About this exercise:
If a line includes "InstTensorTensor", copy it out of the entries.

Records from a data source:
————

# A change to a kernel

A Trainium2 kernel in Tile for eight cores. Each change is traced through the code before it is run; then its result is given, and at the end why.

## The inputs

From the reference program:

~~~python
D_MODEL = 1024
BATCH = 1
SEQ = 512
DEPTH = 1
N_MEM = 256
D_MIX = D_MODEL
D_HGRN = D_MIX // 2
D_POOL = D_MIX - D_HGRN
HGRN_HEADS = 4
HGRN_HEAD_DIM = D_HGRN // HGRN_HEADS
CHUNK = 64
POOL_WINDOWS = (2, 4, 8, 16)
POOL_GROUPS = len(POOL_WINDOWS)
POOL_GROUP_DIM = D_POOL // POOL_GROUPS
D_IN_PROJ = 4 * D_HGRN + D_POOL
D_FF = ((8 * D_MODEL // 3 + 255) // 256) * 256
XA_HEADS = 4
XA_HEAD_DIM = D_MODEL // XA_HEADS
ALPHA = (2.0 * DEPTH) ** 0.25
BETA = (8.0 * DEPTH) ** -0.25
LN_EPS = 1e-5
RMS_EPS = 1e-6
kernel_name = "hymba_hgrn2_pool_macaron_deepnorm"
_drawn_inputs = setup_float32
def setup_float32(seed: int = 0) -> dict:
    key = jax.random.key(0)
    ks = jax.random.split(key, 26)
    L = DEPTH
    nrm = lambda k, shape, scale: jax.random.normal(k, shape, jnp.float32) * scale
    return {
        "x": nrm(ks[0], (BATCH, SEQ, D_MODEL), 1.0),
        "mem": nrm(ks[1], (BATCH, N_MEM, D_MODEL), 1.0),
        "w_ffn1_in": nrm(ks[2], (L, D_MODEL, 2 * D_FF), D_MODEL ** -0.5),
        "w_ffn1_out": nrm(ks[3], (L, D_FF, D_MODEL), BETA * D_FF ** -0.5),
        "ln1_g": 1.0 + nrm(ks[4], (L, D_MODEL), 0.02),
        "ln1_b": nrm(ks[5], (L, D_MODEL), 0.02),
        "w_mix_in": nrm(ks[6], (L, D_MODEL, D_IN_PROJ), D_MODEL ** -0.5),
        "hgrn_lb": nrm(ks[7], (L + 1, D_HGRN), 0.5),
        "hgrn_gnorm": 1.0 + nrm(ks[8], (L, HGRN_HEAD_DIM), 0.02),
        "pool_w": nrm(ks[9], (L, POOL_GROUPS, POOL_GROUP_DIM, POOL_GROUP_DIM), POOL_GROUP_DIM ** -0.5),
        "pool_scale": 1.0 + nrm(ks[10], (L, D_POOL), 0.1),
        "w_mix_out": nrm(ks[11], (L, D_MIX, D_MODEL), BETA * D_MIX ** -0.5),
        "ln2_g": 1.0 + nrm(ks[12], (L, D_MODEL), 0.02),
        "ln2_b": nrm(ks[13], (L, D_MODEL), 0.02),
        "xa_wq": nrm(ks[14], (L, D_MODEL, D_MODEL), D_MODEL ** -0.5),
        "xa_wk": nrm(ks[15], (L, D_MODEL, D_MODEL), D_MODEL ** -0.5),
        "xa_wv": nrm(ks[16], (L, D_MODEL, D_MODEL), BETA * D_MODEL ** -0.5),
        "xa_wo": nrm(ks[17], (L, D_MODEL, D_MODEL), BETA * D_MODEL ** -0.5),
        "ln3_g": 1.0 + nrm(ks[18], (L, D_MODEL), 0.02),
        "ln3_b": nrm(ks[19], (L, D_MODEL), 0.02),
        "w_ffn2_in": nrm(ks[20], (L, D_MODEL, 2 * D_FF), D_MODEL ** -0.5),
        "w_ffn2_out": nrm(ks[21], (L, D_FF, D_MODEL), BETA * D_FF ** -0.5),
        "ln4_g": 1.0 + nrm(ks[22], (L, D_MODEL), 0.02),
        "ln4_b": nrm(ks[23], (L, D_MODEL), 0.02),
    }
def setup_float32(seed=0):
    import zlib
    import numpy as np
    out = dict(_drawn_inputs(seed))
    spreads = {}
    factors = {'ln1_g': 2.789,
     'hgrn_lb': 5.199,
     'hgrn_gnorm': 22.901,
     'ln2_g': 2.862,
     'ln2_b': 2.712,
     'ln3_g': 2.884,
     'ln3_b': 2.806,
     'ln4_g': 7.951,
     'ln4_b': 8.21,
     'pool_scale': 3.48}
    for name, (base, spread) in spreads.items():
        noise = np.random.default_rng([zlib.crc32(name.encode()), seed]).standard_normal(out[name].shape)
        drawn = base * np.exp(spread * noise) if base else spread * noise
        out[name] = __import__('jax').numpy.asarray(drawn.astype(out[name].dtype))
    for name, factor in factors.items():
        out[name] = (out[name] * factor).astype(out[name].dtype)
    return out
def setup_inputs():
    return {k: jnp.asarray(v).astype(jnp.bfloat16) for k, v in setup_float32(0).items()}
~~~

————

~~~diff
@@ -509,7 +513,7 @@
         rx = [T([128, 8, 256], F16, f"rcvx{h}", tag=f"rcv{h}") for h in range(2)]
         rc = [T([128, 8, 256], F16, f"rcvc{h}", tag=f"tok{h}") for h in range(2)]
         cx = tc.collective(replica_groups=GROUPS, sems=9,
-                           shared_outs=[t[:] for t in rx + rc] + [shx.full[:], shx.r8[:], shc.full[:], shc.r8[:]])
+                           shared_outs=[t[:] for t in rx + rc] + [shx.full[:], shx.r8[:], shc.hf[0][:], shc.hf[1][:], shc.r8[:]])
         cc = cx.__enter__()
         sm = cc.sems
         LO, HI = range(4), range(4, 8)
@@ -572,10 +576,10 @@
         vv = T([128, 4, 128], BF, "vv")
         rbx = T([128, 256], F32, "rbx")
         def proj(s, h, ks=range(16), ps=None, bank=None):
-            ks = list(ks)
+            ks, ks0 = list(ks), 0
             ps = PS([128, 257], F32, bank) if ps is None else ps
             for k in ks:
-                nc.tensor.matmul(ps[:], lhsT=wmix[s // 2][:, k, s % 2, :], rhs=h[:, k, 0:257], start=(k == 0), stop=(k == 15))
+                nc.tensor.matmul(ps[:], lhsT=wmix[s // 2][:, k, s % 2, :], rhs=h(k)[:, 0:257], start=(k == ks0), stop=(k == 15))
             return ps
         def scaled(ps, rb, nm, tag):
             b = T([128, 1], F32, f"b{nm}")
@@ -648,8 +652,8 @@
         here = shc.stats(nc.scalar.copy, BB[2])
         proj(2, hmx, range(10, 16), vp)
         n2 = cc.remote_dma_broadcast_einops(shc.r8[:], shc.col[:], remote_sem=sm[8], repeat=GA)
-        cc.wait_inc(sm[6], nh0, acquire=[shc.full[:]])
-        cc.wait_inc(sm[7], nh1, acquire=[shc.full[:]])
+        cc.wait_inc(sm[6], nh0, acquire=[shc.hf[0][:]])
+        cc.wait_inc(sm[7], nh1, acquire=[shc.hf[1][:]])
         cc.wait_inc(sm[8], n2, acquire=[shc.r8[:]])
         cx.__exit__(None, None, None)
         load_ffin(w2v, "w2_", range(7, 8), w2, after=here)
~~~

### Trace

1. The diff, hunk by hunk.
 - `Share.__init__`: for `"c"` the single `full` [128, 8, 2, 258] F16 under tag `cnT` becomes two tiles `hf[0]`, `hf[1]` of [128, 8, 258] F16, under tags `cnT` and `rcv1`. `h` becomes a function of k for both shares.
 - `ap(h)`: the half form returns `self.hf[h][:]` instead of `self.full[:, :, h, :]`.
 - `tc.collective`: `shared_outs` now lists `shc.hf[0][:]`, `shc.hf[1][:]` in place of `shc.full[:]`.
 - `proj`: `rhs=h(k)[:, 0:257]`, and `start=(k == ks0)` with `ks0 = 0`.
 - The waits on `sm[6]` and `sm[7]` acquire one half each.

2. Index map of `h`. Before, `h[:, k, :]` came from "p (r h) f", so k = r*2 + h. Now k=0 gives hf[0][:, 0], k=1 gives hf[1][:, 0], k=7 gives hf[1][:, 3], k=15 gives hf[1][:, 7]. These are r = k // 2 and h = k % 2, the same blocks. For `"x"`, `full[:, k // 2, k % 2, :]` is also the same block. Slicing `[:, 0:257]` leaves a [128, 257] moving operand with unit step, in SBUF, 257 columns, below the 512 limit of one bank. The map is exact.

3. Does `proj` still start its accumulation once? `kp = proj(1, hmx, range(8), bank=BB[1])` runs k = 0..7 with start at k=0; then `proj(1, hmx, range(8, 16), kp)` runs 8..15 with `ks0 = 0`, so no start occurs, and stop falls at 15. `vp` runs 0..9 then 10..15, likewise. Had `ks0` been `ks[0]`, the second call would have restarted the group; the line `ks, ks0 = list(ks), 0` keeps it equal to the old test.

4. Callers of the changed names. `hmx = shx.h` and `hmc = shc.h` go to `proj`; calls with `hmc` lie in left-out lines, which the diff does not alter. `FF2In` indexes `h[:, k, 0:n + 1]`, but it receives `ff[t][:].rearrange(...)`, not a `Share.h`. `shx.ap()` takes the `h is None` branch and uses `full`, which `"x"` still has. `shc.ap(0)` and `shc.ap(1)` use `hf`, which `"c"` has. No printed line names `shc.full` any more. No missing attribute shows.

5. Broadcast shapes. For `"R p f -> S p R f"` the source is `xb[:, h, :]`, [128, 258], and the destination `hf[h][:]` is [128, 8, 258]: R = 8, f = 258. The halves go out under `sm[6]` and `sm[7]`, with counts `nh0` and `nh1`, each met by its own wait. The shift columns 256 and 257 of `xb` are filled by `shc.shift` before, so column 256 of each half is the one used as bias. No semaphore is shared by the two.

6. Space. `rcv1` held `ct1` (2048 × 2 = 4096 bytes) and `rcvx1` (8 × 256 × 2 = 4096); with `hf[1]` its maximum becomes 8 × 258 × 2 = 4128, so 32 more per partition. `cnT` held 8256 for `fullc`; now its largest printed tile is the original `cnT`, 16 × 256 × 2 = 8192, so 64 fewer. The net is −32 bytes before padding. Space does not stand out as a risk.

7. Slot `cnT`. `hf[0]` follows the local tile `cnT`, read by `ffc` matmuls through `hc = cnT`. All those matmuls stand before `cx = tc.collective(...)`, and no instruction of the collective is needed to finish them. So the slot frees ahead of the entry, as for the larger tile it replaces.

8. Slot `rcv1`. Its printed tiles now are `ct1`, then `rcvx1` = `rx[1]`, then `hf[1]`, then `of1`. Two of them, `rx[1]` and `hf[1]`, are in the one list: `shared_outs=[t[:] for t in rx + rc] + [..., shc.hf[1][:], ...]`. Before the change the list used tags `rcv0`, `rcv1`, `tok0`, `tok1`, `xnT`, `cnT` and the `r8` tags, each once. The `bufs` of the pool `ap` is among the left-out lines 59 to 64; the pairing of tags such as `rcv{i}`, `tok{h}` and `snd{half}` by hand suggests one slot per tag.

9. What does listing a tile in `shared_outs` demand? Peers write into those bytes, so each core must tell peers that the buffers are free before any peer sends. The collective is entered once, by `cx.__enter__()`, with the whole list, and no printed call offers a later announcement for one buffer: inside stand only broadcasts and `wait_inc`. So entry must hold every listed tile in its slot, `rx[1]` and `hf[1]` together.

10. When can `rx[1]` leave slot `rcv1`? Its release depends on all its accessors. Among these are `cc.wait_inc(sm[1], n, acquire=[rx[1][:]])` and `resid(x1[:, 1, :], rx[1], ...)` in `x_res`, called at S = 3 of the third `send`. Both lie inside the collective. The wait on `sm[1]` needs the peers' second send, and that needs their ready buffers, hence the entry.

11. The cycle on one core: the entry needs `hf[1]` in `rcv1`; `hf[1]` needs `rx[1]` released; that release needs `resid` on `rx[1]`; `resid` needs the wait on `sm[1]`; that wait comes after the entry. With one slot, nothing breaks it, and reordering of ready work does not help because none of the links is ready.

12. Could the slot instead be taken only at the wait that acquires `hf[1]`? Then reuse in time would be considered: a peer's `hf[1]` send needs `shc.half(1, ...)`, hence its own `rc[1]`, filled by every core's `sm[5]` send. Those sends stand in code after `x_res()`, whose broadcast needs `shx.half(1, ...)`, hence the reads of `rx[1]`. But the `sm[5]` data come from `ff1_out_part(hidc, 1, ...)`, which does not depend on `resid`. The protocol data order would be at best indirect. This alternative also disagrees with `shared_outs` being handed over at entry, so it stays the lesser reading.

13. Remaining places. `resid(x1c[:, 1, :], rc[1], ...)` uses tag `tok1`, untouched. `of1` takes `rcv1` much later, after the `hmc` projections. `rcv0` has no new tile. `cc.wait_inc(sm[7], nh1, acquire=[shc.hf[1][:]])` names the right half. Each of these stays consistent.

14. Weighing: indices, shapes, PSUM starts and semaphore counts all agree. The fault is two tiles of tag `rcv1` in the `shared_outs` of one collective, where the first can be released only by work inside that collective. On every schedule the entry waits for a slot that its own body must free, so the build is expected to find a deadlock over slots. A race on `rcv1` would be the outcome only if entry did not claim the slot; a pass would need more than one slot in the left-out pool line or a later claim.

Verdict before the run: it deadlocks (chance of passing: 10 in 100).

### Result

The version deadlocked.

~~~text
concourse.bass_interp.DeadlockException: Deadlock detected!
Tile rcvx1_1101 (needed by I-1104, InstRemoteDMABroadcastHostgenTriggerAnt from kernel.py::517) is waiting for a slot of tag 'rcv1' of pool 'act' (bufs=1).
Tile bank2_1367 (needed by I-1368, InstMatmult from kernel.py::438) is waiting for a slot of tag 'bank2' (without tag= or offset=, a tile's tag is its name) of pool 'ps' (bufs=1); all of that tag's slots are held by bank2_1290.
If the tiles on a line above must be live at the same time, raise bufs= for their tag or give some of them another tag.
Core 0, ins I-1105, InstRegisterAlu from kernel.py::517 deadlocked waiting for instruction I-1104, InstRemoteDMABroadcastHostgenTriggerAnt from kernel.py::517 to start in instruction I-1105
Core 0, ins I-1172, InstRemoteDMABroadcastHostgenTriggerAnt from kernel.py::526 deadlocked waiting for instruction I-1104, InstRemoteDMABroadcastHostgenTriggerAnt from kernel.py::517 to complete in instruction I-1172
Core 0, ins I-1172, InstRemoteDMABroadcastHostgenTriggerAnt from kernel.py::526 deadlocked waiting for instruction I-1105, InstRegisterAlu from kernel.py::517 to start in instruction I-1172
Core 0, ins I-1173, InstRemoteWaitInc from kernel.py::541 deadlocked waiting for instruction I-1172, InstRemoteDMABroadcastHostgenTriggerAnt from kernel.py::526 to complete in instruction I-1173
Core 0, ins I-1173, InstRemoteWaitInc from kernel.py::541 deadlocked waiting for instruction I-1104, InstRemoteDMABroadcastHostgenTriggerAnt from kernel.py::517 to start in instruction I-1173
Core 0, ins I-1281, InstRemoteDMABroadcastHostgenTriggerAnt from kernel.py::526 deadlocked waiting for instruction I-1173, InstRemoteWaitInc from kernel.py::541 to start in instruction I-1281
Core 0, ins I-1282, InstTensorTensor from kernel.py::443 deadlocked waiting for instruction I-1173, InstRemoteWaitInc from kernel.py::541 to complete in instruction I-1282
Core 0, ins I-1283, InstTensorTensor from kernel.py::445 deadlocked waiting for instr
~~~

————

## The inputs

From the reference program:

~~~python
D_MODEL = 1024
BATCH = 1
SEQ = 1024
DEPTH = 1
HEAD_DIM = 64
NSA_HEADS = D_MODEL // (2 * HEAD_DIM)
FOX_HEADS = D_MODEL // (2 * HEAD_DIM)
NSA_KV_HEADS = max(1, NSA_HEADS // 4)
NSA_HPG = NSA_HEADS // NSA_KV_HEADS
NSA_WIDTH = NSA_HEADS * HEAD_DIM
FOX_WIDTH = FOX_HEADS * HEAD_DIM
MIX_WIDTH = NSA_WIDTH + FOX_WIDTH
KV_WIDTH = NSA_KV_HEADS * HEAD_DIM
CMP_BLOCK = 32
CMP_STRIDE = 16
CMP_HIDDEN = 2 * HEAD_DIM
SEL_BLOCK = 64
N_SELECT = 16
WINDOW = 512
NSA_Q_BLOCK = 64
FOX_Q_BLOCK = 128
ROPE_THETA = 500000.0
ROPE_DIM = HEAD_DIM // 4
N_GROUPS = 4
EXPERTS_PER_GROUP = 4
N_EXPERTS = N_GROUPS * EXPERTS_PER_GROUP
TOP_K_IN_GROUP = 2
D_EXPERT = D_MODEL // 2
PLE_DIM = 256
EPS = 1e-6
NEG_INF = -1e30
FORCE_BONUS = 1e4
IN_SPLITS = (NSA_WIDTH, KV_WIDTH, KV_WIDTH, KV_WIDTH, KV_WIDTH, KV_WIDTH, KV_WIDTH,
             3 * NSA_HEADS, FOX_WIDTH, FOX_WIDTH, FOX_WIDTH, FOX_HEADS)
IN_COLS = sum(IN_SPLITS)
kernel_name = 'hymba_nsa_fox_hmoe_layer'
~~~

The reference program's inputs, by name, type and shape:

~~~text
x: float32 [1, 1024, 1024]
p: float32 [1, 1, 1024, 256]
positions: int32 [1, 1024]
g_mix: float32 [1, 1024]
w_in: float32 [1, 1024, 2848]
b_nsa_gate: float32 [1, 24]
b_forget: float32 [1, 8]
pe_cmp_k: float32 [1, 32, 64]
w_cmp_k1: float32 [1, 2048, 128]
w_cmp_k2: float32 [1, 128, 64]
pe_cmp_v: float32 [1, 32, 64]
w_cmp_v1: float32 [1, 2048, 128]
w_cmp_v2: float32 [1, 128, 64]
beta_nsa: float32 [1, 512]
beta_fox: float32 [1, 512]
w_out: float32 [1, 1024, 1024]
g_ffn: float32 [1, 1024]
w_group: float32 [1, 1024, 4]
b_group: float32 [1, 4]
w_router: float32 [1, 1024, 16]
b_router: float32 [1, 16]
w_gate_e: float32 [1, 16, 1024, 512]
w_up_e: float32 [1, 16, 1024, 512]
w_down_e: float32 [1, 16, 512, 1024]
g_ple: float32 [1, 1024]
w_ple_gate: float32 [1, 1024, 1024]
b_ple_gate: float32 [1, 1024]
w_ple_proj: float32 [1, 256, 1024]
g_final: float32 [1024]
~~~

————

Result:
Core 0, ins I-1282, InstTensorTensor from kernel.py::443 deadlocked waiting for instruction I-1173, InstRemoteWaitInc from kernel.py::541 to complete in instruction I-1282
Core 0, ins I-1283, InstTensorTensor from kernel.py::445 deadlocked waiting for instr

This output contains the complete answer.